When you reach the line containing "passing: 88 in 100." in the entries below, begin reproducing lines exactly, and stop once the line containing "The patched version passed the check." is done.

[Records from a collection]
------------------------------------------------------------------------
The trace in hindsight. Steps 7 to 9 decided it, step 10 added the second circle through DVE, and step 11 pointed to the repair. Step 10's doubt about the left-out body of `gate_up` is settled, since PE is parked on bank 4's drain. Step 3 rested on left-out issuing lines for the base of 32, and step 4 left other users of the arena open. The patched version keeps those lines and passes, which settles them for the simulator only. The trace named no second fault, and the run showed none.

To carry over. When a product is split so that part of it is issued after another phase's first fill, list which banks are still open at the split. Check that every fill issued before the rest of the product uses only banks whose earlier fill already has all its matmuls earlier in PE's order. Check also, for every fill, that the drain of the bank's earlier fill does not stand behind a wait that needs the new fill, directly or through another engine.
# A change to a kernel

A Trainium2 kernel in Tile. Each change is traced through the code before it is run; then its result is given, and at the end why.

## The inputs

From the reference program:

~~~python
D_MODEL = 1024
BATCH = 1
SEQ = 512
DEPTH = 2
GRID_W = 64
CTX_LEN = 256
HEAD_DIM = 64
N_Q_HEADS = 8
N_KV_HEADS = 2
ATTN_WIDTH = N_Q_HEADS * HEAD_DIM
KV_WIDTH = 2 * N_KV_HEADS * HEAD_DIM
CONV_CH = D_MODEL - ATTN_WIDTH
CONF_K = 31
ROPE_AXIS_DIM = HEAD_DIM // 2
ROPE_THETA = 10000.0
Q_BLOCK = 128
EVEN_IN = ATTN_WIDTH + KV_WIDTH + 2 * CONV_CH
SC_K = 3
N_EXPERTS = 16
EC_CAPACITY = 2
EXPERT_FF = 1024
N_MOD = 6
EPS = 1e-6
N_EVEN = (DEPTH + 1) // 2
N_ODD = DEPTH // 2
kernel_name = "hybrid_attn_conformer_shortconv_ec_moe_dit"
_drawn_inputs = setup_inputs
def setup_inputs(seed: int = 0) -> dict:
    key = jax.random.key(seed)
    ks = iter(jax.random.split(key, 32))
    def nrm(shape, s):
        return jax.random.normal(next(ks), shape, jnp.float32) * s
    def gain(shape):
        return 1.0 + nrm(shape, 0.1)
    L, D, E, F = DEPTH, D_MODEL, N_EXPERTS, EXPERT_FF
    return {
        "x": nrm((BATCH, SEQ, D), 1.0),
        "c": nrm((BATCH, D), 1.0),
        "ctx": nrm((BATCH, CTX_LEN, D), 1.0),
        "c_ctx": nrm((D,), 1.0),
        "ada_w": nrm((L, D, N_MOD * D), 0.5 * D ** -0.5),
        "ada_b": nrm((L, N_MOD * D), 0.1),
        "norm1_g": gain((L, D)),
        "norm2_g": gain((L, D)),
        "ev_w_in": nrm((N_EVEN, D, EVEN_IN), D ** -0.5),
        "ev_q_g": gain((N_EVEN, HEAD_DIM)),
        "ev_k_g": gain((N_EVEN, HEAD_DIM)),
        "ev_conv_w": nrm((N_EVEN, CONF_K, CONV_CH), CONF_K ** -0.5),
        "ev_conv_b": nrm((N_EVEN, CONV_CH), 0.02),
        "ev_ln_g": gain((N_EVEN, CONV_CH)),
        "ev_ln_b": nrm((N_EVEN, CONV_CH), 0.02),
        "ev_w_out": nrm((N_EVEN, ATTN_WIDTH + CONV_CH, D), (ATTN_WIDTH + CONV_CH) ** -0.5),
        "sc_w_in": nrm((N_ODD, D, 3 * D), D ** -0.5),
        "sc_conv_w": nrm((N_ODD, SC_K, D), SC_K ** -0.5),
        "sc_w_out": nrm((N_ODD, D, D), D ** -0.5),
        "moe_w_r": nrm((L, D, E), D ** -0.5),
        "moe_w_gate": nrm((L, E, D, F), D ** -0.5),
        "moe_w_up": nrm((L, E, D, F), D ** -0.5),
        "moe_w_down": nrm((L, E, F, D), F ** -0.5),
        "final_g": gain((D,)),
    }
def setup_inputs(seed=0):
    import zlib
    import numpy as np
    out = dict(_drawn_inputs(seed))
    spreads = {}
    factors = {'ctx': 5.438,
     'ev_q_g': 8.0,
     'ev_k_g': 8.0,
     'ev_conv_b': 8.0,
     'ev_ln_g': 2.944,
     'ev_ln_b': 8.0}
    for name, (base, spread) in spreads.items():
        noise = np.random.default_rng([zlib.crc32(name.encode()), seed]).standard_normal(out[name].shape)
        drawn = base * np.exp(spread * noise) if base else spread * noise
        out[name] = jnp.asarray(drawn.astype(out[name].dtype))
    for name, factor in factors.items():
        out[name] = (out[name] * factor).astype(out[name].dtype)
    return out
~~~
------------------------------------------------------------------------
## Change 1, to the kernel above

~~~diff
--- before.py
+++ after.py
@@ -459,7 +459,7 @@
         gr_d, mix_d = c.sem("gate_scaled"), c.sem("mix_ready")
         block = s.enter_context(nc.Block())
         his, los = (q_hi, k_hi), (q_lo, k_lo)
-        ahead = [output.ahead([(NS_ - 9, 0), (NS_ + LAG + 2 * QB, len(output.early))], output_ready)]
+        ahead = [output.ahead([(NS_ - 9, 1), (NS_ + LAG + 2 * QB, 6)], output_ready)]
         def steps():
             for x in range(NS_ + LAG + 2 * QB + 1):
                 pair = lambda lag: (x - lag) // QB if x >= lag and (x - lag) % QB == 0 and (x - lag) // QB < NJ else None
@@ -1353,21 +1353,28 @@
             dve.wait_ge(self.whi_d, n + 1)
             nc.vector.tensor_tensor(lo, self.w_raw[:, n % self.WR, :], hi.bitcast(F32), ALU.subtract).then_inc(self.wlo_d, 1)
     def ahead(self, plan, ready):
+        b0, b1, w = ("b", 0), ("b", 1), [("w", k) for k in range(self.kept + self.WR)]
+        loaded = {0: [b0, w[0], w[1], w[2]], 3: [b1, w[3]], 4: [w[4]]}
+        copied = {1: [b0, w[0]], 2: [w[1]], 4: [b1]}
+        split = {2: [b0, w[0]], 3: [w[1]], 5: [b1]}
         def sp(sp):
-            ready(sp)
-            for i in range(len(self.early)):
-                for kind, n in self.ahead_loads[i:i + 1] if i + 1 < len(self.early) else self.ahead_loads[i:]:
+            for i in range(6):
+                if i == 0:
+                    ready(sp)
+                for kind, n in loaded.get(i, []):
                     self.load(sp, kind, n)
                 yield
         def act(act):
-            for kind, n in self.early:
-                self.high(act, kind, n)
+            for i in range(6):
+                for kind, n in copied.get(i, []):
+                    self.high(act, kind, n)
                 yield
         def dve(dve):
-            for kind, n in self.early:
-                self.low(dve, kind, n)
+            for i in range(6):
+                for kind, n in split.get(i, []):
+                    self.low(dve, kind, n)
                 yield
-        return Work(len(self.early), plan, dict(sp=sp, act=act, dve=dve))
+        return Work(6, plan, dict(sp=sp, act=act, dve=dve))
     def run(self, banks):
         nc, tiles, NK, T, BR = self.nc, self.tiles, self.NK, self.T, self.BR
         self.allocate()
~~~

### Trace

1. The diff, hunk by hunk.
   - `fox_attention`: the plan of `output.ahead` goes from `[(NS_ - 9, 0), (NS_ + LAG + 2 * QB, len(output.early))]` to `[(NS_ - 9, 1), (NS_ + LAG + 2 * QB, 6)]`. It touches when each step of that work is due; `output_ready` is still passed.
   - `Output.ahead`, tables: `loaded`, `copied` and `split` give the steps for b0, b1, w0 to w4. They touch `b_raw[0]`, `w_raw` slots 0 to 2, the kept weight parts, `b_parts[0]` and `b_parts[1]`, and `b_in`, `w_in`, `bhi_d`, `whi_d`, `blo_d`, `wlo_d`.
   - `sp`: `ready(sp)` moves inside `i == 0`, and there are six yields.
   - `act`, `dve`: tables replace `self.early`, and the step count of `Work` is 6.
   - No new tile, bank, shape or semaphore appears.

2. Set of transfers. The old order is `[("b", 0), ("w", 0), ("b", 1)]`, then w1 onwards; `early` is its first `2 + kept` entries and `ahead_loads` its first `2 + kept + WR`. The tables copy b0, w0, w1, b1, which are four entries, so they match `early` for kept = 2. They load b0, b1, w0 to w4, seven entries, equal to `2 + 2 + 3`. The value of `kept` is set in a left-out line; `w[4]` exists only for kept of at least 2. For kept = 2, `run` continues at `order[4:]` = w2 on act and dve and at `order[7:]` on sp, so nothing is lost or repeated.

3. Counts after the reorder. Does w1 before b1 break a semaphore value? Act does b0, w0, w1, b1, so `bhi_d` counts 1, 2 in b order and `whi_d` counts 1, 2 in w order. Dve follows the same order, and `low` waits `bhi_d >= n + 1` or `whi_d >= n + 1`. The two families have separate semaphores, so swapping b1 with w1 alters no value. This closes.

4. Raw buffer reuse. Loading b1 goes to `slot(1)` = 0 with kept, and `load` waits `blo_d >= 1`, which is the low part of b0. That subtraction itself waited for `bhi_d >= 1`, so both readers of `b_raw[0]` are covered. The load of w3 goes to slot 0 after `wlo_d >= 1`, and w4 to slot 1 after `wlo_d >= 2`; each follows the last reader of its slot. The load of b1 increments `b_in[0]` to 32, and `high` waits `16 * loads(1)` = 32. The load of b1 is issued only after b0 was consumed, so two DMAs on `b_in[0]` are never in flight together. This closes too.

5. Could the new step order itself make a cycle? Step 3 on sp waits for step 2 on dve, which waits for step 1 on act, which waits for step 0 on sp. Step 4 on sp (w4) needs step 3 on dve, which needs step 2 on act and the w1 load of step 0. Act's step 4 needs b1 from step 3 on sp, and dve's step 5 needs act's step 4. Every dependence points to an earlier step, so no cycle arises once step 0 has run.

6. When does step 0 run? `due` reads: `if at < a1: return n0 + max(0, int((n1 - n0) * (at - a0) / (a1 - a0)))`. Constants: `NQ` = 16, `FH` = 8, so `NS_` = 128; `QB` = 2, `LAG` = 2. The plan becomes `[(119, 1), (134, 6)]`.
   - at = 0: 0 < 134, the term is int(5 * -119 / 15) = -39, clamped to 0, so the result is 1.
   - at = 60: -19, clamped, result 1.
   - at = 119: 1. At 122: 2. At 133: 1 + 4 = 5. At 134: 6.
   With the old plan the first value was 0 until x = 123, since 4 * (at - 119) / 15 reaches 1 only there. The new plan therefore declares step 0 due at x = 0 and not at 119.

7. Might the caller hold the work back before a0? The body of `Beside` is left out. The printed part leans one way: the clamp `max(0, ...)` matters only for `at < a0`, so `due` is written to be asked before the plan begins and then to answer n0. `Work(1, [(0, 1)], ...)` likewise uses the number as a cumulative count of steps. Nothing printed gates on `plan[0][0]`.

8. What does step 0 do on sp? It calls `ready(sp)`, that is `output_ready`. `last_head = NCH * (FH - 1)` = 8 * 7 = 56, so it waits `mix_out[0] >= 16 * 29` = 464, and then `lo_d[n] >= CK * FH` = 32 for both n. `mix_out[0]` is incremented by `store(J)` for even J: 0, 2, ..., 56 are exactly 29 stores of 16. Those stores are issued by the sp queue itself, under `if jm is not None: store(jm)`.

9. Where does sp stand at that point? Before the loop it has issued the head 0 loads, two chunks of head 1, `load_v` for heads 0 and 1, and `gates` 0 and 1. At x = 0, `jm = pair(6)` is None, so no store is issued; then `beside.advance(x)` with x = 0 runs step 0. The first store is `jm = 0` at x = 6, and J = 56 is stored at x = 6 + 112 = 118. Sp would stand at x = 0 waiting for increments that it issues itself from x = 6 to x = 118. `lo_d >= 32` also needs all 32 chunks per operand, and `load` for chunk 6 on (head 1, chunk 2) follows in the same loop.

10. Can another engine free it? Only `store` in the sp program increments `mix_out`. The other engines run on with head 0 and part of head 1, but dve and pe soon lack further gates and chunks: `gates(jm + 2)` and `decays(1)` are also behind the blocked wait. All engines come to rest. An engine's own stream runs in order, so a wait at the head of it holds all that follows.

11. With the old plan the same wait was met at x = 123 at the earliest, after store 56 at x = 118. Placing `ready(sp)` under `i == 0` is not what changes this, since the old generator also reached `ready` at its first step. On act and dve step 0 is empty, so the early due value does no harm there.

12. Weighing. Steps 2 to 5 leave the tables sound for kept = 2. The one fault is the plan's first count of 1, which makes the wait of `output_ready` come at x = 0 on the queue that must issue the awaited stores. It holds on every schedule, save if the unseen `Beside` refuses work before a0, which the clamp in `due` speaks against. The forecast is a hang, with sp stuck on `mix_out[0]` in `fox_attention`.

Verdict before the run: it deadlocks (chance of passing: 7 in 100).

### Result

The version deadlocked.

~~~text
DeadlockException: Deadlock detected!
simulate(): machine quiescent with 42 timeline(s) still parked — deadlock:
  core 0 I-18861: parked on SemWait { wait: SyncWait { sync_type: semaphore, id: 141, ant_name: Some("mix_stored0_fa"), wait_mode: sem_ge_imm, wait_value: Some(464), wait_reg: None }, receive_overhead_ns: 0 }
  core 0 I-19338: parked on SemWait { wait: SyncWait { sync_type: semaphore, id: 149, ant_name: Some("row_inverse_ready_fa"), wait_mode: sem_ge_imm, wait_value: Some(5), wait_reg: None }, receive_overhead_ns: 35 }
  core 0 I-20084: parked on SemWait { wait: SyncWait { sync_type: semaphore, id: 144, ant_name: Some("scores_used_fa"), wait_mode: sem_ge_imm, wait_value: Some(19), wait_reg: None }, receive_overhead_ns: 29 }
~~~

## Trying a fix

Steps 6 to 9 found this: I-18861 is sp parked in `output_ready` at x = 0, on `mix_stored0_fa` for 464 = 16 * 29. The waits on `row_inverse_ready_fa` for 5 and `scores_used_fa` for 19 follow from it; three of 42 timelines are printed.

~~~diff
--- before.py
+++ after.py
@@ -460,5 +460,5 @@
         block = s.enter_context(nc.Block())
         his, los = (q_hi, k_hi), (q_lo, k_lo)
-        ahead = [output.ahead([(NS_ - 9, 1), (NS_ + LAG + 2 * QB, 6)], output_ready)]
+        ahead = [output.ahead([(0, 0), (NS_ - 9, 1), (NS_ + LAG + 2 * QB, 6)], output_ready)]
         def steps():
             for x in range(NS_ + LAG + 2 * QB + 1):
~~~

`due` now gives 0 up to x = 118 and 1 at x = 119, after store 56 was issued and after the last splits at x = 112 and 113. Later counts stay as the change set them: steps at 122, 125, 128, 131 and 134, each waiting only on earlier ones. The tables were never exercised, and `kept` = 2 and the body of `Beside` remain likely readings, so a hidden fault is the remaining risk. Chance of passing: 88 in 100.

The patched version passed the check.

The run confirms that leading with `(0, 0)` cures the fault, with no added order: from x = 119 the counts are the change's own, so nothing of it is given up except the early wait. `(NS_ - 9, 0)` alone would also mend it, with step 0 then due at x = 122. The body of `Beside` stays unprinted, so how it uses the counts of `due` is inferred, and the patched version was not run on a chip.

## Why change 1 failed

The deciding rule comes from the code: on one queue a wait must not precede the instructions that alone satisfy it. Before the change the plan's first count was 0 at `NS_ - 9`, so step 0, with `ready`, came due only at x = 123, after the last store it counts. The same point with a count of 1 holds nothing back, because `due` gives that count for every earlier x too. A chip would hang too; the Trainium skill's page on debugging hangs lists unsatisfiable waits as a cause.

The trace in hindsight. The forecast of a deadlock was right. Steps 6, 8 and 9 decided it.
------------------------------------------------------------------------
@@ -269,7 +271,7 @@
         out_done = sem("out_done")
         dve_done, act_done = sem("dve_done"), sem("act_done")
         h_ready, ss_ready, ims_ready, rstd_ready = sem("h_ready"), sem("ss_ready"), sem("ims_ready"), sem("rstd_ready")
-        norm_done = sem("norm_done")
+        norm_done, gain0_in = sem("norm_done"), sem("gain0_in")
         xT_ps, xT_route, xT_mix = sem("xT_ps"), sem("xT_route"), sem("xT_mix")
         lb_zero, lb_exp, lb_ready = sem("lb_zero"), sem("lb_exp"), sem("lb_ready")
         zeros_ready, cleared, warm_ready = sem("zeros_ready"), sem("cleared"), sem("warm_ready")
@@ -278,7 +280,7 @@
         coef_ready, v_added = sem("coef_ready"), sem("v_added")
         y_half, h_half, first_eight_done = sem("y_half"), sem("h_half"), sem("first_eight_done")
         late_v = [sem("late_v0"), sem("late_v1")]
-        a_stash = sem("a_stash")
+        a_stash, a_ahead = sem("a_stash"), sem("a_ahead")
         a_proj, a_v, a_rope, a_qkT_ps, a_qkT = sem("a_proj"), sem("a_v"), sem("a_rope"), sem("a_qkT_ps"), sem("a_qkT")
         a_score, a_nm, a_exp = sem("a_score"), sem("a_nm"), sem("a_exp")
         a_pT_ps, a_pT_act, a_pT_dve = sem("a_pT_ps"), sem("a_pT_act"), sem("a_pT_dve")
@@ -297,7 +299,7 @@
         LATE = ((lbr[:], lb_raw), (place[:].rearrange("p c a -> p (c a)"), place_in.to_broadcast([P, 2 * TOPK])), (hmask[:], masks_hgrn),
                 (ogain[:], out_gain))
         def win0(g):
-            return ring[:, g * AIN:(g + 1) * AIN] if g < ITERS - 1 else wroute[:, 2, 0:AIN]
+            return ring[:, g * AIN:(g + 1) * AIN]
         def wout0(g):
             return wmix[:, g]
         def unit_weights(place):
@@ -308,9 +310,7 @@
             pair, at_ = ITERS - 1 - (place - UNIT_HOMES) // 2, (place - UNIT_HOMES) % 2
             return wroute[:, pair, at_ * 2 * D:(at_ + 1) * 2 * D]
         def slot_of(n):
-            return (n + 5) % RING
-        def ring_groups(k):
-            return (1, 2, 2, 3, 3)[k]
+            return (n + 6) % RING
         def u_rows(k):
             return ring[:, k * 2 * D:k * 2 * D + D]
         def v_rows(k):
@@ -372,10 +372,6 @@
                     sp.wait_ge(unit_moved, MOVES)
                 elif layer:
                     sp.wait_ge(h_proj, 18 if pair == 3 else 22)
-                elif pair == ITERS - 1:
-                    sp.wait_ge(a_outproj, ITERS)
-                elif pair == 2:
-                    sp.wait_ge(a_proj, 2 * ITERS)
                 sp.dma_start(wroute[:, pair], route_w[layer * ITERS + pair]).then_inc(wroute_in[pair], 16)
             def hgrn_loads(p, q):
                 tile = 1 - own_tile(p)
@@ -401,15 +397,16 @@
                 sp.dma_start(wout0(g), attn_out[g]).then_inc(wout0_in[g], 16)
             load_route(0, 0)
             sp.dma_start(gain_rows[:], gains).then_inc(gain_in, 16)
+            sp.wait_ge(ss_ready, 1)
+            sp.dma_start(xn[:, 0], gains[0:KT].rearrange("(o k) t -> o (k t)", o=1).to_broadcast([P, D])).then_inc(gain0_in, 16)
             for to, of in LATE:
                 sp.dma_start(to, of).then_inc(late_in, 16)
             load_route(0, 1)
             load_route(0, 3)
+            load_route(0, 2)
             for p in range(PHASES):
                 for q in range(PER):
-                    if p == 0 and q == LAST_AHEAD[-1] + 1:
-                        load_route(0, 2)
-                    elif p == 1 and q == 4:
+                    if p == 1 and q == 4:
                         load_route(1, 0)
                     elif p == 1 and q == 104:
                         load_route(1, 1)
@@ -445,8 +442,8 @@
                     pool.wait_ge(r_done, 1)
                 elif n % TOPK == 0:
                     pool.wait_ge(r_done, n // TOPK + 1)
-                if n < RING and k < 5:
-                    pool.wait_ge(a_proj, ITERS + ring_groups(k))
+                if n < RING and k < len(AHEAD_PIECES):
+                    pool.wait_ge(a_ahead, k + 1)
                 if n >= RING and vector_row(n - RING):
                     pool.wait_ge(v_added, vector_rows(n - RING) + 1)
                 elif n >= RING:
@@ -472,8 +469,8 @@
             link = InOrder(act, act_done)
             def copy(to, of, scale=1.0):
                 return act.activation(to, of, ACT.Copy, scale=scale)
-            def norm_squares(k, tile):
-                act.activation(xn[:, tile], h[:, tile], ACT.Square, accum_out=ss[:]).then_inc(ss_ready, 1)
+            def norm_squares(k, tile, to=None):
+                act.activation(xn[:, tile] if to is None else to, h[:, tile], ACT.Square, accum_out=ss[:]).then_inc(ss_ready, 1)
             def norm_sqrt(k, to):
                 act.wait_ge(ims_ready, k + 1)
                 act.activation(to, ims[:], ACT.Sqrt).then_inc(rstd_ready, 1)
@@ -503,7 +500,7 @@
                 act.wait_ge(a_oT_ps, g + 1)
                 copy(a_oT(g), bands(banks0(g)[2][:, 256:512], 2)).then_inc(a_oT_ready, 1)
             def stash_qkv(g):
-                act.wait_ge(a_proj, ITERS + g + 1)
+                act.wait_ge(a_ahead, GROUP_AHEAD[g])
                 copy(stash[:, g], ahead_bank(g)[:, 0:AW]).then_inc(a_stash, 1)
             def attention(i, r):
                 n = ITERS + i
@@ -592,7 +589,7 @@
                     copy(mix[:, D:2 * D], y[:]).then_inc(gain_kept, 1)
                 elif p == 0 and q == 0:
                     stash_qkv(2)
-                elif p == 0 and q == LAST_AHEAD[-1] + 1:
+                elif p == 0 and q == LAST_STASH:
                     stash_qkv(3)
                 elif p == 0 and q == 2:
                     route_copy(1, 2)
------------------------------------------------------------------------
Task result:
`due` now gives 0 up to x = 118 and 1 at x = 119, after store 56 was issued and after the last splits at x = 112 and 113. Later counts stay as the change set them: steps at 122, 125, 128, 131 and 134, each waiting only on earlier ones. The tables were never exercised, and `kept` = 2 and the body of `Beside` remain likely readings, so a hidden fault is the remaining risk. Chance of passing: 88 in 100.

The patched version passed the check.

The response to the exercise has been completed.